DATA:

═══

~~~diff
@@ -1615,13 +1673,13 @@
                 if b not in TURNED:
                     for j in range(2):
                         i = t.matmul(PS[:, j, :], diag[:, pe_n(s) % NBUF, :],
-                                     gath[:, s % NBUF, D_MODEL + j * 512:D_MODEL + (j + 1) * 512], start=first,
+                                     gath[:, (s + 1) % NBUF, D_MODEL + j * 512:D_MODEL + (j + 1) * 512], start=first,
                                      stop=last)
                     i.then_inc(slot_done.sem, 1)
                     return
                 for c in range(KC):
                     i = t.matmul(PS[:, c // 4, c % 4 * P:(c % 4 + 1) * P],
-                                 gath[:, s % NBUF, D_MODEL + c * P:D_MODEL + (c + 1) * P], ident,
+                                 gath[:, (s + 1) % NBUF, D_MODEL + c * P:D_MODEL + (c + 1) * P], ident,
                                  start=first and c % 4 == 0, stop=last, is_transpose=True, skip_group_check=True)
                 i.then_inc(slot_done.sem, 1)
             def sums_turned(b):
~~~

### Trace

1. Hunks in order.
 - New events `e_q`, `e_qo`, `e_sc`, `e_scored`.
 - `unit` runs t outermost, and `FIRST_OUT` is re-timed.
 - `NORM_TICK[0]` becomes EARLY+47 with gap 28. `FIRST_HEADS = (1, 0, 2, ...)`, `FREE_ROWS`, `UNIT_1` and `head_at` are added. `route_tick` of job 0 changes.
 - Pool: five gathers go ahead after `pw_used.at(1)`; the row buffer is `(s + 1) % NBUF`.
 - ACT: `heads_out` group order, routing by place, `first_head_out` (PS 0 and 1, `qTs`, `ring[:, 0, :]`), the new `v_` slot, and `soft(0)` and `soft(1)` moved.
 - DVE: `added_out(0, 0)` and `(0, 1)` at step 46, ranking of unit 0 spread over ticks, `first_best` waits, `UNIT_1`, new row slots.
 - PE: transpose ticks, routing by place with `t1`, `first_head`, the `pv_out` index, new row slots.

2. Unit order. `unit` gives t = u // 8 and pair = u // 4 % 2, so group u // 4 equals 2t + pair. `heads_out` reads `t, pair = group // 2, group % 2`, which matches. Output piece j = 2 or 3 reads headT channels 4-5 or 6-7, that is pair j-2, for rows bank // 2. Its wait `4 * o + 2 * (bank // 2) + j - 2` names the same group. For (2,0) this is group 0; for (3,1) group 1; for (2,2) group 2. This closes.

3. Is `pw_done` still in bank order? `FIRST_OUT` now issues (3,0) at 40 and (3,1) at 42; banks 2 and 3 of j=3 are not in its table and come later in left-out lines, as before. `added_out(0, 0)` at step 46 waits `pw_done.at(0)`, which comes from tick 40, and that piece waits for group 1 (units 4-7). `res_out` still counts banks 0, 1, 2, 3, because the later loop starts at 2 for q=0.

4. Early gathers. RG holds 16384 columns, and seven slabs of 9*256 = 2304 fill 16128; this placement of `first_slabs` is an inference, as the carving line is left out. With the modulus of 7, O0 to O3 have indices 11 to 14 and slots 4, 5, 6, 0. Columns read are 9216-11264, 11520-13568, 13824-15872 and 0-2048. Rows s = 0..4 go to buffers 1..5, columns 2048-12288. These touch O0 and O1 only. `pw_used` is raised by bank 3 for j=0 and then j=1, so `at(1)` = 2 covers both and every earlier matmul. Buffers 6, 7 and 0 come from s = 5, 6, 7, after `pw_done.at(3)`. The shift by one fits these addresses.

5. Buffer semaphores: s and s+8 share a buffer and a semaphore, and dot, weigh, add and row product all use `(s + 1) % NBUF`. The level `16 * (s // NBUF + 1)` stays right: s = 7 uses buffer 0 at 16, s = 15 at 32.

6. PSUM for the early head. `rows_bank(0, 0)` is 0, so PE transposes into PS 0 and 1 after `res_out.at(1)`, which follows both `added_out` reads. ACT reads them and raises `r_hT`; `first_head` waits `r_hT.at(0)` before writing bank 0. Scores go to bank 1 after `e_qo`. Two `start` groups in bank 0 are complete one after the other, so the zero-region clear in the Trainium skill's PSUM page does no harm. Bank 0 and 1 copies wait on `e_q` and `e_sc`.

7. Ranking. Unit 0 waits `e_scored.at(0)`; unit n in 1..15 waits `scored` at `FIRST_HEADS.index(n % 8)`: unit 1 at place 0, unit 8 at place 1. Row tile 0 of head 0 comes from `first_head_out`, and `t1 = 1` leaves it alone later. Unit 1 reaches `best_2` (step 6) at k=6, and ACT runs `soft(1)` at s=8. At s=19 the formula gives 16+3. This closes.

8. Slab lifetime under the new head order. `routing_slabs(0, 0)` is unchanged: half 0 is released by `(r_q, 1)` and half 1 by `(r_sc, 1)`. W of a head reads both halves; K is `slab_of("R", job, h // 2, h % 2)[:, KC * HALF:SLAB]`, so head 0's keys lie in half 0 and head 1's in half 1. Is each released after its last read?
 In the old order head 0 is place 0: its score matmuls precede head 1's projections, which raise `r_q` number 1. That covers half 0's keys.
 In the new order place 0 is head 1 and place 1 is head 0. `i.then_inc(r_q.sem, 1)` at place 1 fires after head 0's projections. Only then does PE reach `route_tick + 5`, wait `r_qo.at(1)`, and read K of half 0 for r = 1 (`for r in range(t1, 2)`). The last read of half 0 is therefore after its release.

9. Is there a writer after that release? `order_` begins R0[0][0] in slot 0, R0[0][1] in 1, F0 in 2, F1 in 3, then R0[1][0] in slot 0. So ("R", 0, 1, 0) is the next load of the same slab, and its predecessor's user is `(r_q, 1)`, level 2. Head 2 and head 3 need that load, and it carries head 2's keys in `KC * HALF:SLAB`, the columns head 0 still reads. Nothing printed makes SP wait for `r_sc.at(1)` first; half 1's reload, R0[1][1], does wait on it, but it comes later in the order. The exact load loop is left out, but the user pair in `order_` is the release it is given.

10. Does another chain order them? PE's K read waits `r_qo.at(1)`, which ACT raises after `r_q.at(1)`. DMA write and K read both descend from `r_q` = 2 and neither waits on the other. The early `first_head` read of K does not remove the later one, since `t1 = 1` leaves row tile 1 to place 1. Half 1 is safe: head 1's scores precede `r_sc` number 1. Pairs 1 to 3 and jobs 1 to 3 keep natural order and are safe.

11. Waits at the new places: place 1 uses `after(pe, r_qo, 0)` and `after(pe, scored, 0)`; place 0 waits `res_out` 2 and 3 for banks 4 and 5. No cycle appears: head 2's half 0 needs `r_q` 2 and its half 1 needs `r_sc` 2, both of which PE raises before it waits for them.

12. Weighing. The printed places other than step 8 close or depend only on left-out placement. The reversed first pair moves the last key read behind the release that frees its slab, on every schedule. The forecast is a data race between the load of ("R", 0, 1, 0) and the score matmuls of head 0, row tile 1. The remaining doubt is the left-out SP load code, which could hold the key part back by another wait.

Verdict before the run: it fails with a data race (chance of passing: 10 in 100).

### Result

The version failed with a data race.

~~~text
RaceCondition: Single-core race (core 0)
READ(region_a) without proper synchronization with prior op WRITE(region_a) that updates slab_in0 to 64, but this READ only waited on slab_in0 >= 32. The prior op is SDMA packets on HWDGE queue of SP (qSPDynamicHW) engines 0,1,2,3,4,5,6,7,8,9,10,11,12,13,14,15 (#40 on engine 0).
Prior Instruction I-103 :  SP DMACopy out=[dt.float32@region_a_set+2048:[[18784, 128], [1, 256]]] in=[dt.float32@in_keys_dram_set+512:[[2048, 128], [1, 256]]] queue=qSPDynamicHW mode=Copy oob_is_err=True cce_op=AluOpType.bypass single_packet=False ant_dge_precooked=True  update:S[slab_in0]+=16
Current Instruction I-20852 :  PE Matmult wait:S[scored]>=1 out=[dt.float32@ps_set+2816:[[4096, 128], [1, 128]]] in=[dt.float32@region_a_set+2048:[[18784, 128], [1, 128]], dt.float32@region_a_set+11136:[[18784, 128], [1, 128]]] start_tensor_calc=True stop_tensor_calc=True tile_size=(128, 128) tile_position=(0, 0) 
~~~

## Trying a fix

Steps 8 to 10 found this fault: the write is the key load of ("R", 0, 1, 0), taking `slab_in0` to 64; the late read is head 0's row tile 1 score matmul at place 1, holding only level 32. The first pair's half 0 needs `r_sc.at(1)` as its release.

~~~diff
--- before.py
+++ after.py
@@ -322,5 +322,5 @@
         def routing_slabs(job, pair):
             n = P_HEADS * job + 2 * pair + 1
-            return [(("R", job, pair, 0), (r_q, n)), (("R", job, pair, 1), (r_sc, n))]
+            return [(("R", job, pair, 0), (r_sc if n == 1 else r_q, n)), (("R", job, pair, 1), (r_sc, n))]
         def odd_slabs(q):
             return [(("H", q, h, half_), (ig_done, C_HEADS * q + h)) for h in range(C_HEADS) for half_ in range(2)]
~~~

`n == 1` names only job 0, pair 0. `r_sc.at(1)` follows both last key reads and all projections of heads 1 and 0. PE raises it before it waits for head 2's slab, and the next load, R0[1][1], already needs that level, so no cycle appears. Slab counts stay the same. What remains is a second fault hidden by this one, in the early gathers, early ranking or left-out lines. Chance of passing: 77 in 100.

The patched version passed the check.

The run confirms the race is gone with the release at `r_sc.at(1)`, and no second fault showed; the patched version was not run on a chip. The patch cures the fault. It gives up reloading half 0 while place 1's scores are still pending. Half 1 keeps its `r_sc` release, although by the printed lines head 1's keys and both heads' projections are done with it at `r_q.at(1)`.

═══

ASSIGNMENT:
From the entries above, return exactly the line containing "step 46, ranking", the line containing "- PE: transpose", and all lines between, and nothing else.

RESPONSE AREA:
 - DVE: `added_out(0, 0)` and `(0, 1)` at step 46, ranking of unit 0 spread over ticks, `first_best` waits, `UNIT_1`, new row slots.
 - PE: transpose ticks, routing by place with `t1`, `first_head`, the `pv_out` index, new row slots.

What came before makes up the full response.